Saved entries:
=== Begin Enclosure ===

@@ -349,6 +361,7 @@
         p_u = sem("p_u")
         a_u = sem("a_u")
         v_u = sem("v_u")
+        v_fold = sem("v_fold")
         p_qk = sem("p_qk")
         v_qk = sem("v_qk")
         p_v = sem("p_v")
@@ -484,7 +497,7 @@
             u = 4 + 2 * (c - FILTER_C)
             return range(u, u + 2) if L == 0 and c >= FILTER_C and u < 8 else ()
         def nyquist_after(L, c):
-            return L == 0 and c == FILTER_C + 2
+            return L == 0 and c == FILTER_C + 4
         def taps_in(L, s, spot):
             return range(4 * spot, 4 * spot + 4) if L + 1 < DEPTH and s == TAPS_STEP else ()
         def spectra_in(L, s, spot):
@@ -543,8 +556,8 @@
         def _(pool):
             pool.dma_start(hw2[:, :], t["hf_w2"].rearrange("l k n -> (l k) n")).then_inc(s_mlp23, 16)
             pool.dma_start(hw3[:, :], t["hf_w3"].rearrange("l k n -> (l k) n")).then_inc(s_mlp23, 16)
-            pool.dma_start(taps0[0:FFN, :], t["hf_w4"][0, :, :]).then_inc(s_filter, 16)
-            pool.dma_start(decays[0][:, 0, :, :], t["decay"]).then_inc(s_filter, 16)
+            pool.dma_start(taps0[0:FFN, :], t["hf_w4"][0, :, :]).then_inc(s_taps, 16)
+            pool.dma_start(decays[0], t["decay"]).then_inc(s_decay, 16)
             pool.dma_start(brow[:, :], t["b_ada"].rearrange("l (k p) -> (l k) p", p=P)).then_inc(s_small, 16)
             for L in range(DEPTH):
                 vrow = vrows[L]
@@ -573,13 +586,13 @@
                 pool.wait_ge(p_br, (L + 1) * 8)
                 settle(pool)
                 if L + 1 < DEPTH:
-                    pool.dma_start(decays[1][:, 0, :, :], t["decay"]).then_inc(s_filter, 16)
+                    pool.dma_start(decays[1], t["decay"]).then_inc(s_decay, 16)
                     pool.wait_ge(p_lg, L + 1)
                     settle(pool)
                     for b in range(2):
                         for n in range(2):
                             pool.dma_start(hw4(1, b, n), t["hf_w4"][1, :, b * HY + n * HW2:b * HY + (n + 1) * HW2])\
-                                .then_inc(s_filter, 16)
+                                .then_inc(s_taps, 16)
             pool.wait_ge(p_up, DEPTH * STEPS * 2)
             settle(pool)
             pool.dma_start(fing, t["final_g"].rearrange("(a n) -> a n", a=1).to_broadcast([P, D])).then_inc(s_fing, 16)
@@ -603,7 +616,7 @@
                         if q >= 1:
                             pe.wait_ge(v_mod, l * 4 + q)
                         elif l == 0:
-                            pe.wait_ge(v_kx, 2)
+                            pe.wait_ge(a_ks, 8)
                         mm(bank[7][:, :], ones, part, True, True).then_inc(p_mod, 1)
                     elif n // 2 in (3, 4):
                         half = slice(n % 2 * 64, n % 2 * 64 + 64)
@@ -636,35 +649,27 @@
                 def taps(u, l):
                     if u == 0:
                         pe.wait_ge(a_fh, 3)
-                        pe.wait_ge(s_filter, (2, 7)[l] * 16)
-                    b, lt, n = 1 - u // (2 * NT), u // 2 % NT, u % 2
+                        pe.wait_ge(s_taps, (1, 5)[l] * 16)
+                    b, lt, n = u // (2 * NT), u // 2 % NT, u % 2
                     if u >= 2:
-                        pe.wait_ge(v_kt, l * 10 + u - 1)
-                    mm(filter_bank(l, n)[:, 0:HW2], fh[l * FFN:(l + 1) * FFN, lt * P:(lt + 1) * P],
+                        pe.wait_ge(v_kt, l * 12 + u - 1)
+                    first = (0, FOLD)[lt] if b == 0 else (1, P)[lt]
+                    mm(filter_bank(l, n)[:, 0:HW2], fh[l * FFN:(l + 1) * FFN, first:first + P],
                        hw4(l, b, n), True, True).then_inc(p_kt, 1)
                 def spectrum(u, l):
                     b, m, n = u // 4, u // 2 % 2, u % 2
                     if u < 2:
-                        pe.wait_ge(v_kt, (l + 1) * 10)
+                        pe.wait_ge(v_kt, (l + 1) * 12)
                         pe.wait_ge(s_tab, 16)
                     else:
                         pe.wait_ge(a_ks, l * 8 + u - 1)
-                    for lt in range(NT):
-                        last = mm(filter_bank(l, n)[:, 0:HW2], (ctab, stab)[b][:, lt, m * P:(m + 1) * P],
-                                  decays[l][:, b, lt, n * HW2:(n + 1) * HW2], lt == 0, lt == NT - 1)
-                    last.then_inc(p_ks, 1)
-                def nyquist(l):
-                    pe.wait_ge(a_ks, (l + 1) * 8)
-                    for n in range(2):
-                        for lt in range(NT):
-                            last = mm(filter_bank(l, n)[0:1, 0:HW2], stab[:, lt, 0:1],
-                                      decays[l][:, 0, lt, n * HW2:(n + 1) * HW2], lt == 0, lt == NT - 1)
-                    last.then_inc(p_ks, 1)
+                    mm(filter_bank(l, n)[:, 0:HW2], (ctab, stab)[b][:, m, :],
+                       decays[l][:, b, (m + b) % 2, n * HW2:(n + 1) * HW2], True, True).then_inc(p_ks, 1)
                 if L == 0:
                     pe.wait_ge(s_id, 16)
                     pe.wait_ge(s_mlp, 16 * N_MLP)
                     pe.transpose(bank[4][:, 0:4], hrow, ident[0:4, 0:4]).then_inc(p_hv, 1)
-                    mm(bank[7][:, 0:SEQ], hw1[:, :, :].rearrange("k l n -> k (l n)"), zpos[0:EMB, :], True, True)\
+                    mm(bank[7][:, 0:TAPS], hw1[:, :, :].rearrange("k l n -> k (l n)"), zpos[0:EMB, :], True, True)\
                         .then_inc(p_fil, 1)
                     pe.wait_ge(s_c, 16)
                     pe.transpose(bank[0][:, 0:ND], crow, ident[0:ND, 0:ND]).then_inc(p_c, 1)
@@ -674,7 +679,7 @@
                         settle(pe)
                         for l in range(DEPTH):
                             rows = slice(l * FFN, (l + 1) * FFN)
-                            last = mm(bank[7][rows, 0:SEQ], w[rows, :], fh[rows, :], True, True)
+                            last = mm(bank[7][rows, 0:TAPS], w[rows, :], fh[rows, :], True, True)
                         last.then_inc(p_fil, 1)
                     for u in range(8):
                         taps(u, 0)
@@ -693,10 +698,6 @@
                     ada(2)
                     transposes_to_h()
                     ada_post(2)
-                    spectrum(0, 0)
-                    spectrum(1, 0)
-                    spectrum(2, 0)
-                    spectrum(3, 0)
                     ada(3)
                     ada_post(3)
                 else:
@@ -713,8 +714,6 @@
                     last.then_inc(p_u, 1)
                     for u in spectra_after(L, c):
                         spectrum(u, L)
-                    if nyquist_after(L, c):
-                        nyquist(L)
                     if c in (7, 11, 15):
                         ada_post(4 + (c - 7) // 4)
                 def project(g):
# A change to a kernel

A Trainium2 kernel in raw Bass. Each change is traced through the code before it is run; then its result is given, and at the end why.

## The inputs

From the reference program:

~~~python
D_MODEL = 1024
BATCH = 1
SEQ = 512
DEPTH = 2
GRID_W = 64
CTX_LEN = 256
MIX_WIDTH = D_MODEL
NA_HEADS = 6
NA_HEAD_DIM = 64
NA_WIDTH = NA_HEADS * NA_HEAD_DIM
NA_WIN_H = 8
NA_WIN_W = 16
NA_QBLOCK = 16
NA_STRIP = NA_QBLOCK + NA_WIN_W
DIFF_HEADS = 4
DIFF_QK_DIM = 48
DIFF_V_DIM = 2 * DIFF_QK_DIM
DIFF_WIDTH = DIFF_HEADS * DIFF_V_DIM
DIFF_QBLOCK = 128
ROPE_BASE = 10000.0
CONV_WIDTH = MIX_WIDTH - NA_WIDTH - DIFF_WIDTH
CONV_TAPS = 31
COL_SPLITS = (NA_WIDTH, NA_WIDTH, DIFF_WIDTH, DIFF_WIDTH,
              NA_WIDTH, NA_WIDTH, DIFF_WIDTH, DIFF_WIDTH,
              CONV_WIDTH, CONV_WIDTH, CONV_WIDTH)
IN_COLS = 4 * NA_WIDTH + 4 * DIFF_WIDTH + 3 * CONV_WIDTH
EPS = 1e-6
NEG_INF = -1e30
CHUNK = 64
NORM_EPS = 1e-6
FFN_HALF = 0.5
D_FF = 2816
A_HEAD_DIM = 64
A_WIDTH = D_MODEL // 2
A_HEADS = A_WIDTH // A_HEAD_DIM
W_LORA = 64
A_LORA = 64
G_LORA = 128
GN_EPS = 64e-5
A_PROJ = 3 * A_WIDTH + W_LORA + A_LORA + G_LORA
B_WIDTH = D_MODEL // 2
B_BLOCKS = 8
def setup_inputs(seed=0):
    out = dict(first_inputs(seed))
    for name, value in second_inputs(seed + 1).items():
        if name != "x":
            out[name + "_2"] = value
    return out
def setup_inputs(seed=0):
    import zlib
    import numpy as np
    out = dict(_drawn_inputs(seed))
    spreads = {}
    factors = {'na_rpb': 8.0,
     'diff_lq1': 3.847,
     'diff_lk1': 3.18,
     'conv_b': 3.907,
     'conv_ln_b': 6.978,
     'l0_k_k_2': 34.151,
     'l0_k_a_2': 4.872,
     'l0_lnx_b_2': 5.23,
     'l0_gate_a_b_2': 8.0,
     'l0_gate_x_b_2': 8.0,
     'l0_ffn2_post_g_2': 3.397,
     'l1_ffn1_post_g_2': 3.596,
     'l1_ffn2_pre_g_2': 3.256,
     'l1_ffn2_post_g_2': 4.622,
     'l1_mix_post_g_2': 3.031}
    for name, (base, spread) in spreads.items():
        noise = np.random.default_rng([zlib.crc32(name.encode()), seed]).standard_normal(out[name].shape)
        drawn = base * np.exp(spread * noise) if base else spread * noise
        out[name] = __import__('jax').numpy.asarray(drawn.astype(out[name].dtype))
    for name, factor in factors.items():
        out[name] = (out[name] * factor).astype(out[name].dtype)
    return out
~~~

=== End Enclosure ===

Please go line by line through the records above, copying each one that holds the string "noise".

        noise = np.random.default_rng([zlib.crc32(name.encode()), seed]).standard_normal(out[name].shape)
        drawn = base * np.exp(spread * noise) if base else spread * noise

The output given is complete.